**Available data**

##########

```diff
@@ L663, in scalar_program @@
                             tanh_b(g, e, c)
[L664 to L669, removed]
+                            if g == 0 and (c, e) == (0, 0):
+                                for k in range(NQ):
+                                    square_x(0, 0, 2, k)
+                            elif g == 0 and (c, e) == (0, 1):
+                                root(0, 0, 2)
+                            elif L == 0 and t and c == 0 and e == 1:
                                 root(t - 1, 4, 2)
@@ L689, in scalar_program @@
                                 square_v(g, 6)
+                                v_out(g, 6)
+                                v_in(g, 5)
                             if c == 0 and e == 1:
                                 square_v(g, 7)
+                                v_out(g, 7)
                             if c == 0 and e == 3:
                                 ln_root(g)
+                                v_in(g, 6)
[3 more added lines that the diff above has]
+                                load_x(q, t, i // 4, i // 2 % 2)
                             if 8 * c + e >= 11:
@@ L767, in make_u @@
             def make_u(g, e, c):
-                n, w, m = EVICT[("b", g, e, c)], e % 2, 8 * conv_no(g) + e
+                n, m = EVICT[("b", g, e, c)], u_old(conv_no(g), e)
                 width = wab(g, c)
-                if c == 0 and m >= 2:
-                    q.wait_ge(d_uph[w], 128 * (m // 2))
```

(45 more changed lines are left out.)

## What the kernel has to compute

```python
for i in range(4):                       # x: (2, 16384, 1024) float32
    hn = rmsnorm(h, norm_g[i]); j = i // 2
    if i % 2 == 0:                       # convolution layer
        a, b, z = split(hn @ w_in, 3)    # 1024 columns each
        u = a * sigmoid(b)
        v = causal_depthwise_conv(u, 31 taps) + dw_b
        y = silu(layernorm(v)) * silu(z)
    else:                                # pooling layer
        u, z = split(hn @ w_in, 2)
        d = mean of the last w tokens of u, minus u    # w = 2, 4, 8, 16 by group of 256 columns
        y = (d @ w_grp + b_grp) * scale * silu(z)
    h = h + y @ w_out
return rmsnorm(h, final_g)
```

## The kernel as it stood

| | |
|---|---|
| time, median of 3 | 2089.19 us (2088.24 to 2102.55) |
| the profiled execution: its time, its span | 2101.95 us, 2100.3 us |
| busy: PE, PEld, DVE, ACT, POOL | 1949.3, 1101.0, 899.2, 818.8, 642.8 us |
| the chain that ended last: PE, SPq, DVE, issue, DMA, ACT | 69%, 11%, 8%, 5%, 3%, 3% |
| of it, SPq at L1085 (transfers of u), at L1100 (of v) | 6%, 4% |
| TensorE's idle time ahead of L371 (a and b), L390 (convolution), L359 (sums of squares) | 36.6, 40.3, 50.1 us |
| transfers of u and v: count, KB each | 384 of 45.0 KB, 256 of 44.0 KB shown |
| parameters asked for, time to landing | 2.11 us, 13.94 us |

##########

Every line of the entries above that includes "kernel" should be copied.

**Answer to this problem**
## What the kernel has to compute
## The kernel as it stood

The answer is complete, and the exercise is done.